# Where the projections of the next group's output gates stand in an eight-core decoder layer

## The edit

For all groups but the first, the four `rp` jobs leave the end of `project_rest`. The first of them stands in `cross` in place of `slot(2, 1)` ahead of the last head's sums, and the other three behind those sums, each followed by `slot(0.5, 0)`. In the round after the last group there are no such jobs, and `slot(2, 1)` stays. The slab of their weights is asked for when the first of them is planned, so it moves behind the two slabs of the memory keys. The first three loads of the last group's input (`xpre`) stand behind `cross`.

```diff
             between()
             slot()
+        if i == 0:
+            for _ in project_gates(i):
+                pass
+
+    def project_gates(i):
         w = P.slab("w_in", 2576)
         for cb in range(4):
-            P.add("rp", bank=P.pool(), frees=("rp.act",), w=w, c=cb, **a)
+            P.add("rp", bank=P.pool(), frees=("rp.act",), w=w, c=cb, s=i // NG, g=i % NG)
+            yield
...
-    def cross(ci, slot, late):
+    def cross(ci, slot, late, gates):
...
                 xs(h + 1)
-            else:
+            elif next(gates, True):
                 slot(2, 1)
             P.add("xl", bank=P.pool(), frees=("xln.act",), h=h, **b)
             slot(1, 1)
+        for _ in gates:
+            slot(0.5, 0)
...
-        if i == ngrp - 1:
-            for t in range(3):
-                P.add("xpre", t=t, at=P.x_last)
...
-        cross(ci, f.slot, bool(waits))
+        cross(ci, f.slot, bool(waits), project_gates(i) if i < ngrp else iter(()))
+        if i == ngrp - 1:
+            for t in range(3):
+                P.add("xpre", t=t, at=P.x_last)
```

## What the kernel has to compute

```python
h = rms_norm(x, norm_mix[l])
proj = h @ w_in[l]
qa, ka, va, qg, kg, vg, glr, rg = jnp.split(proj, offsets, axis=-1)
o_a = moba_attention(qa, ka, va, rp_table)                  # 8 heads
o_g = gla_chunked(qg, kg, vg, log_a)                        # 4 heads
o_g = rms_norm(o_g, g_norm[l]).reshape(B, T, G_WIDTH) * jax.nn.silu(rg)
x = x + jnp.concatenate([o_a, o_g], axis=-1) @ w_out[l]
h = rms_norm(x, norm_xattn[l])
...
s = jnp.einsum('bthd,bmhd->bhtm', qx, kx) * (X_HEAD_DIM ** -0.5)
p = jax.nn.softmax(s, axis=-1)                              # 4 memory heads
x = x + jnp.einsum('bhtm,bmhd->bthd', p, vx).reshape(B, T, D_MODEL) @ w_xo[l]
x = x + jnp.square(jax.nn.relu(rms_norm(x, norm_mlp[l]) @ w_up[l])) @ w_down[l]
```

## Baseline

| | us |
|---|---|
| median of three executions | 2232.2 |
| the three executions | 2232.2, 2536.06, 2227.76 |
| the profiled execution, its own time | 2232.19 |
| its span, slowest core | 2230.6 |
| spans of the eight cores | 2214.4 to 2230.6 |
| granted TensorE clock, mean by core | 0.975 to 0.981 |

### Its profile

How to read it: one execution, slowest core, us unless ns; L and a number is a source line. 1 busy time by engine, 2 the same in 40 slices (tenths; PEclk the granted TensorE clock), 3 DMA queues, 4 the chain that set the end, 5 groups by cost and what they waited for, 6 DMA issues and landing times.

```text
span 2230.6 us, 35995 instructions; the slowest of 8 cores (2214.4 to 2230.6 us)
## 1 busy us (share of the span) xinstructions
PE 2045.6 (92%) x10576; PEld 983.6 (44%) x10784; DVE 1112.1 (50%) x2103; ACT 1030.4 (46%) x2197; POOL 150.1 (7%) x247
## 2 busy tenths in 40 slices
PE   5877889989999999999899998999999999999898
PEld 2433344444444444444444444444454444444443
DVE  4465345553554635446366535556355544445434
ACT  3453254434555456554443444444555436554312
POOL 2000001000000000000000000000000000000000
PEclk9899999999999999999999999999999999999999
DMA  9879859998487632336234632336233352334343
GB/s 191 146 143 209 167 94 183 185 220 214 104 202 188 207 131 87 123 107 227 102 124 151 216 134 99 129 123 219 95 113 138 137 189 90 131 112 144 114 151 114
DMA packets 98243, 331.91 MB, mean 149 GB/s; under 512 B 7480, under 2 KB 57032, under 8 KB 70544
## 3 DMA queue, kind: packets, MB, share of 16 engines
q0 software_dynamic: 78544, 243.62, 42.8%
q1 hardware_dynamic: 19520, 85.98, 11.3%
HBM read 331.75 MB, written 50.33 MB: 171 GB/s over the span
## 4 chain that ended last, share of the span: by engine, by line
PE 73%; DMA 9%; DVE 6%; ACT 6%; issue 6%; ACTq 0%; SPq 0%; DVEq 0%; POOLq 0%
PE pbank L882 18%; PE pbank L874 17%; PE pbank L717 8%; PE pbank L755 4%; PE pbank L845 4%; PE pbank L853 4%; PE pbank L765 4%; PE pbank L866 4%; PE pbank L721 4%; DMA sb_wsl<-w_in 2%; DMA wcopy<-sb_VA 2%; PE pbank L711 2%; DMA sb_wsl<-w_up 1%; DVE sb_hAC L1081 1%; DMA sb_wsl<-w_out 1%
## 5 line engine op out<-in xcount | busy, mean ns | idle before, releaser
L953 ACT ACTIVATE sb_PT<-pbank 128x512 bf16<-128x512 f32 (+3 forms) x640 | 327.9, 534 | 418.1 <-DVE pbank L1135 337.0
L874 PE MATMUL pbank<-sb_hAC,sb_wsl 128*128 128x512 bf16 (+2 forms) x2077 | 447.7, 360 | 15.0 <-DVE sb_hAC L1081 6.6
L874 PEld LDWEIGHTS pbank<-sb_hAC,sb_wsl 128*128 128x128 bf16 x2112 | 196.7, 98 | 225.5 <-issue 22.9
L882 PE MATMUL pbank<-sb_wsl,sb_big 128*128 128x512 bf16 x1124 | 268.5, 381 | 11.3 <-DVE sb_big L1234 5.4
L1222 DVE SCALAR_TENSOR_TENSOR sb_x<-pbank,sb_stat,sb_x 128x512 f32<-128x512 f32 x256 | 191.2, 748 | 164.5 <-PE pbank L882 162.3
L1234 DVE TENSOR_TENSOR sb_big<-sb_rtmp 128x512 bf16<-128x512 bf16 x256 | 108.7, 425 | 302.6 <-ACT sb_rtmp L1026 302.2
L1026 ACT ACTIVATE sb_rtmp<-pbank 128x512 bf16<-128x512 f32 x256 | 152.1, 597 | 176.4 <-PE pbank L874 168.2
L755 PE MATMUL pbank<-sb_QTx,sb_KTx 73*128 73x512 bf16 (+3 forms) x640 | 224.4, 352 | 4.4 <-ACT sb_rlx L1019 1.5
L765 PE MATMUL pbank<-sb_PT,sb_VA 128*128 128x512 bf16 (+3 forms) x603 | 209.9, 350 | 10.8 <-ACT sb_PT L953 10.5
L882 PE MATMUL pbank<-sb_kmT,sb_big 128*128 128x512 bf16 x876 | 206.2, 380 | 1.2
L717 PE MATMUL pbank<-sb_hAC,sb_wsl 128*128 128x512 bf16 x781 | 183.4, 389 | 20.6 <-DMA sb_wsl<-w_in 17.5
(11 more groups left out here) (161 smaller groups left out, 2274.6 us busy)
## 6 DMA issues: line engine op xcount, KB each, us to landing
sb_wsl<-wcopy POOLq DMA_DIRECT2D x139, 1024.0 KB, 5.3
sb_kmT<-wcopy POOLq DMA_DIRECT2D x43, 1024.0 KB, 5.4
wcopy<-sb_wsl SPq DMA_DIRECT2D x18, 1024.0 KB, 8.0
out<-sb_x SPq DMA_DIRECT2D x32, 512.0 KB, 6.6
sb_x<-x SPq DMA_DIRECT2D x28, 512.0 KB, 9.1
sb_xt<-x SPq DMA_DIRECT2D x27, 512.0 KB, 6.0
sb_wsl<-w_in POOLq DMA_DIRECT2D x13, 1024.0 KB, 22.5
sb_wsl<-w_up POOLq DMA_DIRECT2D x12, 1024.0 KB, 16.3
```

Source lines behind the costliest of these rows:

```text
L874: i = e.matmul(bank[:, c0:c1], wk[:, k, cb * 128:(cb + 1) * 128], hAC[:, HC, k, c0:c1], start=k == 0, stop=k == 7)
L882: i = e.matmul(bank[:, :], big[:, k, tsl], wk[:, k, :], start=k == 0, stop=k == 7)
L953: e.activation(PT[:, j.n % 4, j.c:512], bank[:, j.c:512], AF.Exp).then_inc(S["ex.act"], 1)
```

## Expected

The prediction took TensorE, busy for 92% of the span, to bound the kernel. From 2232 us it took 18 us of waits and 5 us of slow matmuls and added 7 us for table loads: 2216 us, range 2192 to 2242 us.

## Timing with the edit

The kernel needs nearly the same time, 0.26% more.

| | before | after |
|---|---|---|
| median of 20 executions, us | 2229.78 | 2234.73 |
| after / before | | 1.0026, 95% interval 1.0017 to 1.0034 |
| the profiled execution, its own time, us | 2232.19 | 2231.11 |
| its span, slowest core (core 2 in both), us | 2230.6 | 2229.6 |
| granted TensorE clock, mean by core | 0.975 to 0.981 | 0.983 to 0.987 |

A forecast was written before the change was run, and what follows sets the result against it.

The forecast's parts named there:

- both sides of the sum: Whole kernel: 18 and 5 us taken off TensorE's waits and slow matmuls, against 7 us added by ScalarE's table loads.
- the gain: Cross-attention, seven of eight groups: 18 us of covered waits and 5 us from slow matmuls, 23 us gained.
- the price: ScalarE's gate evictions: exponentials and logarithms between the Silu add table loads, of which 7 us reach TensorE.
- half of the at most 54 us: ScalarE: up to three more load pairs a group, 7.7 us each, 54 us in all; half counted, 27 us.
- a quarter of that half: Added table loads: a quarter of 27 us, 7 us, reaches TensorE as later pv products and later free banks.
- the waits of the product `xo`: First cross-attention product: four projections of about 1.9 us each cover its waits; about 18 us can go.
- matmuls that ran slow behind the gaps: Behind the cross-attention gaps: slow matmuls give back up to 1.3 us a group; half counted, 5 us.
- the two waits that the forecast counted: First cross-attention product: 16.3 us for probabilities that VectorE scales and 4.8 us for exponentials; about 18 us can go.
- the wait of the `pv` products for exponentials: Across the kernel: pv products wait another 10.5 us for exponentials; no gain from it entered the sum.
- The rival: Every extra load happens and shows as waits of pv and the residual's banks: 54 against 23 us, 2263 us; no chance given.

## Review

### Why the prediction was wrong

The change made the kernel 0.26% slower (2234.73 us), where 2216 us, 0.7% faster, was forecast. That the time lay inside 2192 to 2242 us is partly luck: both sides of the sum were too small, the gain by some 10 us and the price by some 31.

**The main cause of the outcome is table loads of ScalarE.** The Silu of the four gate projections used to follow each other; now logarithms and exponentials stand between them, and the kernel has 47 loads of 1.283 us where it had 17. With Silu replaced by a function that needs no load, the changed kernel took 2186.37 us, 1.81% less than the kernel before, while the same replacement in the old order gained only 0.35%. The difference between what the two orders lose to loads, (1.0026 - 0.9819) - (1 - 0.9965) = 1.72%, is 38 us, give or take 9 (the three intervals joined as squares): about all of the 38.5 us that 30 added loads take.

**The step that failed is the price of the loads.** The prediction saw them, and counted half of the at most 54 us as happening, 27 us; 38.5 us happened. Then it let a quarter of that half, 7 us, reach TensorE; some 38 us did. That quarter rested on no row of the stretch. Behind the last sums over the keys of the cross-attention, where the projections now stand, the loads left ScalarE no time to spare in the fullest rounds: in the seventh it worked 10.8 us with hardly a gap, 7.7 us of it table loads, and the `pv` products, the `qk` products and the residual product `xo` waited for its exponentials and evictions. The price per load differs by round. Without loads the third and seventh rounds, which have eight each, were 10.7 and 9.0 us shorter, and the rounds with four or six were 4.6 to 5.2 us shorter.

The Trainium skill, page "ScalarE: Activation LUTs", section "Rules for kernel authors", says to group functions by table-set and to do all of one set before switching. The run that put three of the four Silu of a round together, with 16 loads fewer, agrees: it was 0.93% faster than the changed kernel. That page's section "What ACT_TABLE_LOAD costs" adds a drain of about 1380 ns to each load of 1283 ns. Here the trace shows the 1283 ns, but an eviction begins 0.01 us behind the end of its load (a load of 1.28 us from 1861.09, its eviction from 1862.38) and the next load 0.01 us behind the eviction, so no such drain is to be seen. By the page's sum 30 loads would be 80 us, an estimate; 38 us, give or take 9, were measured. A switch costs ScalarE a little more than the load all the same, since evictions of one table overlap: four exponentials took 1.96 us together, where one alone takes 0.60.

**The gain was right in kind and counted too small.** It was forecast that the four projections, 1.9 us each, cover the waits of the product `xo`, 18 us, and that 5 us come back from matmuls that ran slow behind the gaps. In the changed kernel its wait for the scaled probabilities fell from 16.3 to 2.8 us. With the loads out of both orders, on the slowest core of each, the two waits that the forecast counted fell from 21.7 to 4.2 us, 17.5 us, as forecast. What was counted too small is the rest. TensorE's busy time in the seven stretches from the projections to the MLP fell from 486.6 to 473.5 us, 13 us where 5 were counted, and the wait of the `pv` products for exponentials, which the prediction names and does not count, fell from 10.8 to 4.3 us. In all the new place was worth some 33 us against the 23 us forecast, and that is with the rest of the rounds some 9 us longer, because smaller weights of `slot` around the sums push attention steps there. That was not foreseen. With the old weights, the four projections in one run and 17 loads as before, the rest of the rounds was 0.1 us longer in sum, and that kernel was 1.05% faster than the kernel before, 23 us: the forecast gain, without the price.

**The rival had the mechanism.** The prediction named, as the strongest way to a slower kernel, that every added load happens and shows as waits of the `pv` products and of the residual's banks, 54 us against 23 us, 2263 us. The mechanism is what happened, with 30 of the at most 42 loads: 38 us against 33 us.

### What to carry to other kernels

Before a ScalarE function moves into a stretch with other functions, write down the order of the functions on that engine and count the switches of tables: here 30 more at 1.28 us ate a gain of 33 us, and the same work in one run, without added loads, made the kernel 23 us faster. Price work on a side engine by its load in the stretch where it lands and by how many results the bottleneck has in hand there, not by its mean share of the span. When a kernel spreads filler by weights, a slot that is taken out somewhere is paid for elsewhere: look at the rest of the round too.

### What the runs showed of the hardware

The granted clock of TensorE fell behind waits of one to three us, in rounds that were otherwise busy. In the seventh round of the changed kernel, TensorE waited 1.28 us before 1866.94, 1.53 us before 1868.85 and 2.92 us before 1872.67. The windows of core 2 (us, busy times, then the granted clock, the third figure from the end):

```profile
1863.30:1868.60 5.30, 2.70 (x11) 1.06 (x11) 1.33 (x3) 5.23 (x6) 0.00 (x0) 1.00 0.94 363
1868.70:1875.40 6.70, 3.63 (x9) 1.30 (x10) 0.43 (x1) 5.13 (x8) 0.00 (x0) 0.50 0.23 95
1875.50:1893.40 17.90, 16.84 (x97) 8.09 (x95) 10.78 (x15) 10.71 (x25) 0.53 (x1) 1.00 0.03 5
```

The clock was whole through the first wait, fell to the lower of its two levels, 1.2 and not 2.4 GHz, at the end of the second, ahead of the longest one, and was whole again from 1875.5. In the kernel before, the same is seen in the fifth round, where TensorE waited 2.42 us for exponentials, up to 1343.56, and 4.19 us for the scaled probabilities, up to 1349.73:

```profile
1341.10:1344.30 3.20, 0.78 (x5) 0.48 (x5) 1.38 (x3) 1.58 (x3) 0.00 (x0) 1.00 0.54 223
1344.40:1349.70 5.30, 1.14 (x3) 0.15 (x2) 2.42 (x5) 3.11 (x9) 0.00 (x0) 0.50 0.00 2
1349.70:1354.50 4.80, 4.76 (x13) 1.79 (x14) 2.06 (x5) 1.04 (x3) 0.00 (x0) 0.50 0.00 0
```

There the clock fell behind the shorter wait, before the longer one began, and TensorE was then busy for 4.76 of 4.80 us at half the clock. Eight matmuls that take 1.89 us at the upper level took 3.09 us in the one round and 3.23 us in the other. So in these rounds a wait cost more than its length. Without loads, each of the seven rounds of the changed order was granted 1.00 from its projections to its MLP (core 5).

==*==

- EXERCISE DETAILS:
Find each line holding the string "packets" in the listing above, then copy it.

- YOUR SOLUTION:
DMA packets 98243, 331.91 MB, mean 149 GB/s; under 512 B 7480, under 2 KB 57032, under 8 KB 70544
## 3 DMA queue, kind: packets, MB, share of 16 engines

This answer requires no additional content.